**** Data under study
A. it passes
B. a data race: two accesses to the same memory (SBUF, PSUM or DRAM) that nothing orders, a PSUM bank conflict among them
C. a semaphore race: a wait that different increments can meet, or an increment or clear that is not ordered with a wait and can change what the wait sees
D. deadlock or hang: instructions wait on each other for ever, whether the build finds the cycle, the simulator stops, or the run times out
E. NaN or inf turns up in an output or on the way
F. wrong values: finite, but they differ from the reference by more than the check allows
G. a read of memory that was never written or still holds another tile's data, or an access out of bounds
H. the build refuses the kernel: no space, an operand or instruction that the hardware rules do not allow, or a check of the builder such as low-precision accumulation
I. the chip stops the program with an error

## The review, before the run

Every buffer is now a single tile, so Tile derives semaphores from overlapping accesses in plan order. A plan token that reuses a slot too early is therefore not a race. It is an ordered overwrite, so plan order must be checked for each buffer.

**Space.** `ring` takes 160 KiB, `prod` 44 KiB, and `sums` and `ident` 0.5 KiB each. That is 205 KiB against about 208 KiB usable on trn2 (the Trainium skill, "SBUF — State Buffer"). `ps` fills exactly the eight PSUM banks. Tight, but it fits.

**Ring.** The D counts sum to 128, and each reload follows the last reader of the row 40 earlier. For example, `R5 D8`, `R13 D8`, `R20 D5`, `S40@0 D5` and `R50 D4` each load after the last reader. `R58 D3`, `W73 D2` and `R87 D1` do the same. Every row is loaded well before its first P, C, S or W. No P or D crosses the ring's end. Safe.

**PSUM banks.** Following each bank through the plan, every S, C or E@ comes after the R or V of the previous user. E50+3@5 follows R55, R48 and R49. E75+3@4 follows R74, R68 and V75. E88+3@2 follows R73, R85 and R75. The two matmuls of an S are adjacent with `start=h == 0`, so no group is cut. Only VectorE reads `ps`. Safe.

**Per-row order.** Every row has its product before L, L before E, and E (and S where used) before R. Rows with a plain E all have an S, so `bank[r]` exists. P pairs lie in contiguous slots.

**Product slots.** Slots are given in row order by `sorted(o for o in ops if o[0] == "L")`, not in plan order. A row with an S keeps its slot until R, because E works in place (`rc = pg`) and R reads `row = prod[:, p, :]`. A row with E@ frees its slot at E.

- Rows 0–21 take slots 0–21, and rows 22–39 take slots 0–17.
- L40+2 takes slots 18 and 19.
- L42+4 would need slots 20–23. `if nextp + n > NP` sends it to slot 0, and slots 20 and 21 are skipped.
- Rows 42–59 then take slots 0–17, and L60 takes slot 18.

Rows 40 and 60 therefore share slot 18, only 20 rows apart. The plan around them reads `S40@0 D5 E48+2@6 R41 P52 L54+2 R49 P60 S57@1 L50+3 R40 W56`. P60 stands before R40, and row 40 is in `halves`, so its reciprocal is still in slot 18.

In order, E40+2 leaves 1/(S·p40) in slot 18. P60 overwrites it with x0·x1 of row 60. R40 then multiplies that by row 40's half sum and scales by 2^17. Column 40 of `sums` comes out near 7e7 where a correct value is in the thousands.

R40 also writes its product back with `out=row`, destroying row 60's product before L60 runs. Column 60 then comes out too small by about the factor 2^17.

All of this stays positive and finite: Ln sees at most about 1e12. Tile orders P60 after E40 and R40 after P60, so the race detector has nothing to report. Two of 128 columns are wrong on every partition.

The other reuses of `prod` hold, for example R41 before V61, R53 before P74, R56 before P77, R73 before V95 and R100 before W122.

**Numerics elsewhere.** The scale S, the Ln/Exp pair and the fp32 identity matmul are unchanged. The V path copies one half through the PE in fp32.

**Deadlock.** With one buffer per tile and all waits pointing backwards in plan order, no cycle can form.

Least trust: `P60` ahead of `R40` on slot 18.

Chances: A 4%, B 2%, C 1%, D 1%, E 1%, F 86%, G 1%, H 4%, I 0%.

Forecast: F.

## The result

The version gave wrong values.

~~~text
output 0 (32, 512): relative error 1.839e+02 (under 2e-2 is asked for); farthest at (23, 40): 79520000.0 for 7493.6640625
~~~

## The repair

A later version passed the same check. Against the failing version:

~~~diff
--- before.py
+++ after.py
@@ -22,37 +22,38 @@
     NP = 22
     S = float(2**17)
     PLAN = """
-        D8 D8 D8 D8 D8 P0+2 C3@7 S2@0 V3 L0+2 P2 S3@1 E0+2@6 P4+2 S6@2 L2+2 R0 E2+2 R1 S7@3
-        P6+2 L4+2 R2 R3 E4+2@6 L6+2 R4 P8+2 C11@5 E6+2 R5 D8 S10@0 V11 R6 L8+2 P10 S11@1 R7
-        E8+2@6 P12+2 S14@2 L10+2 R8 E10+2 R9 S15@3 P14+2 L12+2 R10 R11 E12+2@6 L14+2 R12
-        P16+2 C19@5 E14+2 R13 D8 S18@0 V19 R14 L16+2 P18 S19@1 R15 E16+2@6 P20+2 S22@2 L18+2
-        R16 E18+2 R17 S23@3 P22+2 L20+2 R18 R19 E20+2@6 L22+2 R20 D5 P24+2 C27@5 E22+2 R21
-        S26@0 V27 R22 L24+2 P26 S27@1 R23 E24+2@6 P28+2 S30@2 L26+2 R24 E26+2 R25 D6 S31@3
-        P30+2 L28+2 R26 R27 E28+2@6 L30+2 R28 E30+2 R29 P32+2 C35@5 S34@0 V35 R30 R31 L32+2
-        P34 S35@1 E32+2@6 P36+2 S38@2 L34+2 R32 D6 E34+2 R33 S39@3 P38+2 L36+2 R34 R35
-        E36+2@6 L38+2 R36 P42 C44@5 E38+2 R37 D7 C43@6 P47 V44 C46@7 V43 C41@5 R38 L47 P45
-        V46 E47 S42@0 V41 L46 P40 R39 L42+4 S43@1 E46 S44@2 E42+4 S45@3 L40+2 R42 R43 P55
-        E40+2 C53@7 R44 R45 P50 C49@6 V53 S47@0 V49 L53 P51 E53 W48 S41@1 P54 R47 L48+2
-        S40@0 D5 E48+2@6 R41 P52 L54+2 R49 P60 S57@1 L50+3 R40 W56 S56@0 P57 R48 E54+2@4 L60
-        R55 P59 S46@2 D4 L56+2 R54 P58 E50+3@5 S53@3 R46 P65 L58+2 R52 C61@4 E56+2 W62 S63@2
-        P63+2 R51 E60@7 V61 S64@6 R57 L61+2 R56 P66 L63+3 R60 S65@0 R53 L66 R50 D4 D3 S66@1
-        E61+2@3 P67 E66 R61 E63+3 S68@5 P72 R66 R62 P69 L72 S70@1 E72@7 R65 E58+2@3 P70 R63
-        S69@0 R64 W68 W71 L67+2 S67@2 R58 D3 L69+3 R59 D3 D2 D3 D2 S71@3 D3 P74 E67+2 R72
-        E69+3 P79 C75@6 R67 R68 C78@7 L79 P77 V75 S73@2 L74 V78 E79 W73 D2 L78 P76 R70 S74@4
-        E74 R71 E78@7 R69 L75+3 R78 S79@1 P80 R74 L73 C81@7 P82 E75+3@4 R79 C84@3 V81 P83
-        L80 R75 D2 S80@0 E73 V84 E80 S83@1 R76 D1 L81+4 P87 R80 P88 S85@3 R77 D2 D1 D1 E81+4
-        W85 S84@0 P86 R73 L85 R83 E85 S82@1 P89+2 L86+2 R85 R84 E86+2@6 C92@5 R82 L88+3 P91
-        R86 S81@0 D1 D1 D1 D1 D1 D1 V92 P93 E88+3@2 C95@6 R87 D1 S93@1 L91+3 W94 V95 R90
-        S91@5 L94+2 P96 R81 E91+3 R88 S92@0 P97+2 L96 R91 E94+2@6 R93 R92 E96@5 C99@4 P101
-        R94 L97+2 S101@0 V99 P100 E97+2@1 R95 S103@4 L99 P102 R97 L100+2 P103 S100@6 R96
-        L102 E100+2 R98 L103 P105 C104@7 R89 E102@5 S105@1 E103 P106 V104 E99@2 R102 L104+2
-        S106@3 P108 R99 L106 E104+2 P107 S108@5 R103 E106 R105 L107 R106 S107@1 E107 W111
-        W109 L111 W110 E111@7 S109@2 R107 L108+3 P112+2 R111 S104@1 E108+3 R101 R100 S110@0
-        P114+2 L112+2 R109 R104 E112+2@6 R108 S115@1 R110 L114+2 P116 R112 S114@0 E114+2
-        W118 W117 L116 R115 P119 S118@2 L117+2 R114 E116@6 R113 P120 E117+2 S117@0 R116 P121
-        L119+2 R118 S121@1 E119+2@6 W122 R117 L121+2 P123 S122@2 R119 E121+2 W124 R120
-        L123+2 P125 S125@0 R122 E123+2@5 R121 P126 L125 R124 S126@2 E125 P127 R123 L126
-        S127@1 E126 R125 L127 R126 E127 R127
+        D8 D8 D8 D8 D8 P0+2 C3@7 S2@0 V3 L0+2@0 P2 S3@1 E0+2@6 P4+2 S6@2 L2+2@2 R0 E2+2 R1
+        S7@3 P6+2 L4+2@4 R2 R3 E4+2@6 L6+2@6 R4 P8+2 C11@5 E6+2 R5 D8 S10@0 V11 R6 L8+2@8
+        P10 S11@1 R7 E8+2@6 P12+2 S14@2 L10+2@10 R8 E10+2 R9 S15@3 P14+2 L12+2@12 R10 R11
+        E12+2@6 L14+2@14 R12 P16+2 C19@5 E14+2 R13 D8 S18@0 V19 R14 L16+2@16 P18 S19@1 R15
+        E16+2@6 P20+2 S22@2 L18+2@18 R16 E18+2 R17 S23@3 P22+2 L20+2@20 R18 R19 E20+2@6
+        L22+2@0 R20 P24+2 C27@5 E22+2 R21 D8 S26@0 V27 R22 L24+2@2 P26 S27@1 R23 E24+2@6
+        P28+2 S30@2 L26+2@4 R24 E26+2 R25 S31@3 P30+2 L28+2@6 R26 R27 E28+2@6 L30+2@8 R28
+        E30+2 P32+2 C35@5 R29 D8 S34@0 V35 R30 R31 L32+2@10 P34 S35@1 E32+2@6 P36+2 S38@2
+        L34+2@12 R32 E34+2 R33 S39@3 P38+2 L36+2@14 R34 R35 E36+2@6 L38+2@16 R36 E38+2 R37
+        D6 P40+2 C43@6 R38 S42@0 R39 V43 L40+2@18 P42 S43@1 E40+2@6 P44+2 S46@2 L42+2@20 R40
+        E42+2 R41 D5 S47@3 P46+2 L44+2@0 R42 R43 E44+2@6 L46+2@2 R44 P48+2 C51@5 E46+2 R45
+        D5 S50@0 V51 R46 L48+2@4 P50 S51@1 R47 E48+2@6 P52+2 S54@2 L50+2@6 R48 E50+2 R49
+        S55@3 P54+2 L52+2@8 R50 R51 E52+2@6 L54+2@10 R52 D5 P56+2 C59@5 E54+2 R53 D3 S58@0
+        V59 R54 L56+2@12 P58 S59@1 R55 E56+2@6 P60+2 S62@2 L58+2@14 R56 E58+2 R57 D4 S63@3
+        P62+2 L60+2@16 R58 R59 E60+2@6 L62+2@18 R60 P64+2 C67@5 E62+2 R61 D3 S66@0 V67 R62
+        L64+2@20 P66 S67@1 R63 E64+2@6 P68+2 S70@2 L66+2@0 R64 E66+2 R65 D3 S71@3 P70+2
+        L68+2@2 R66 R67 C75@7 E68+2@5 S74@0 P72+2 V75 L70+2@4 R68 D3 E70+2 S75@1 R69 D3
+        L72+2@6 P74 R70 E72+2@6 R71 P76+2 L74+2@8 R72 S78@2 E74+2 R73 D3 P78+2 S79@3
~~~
********
Problem to solve »
The answer is the lines above between the line holding "H. the build" and the line holding "ring's end. Safe.", inclusive, each written out exactly, and no others.

Solution for this exercise »
H. the build refuses the kernel: no space, an operand or instruction that the hardware rules do not allow, or a check of the builder such as low-precision accumulation
I. the chip stops the program with an error

## The review, before the run

Every buffer is now a single tile, so Tile derives semaphores from overlapping accesses in plan order. A plan token that reuses a slot too early is therefore not a race. It is an ordered overwrite, so plan order must be checked for each buffer.

**Space.** `ring` takes 160 KiB, `prod` 44 KiB, and `sums` and `ident` 0.5 KiB each. That is 205 KiB against about 208 KiB usable on trn2 (the Trainium skill, "SBUF — State Buffer"). `ps` fills exactly the eight PSUM banks. Tight, but it fits.

**Ring.** The D counts sum to 128, and each reload follows the last reader of the row 40 earlier. For example, `R5 D8`, `R13 D8`, `R20 D5`, `S40@0 D5` and `R50 D4` each load after the last reader. `R58 D3`, `W73 D2` and `R87 D1` do the same. Every row is loaded well before its first P, C, S or W. No P or D crosses the ring's end. Safe.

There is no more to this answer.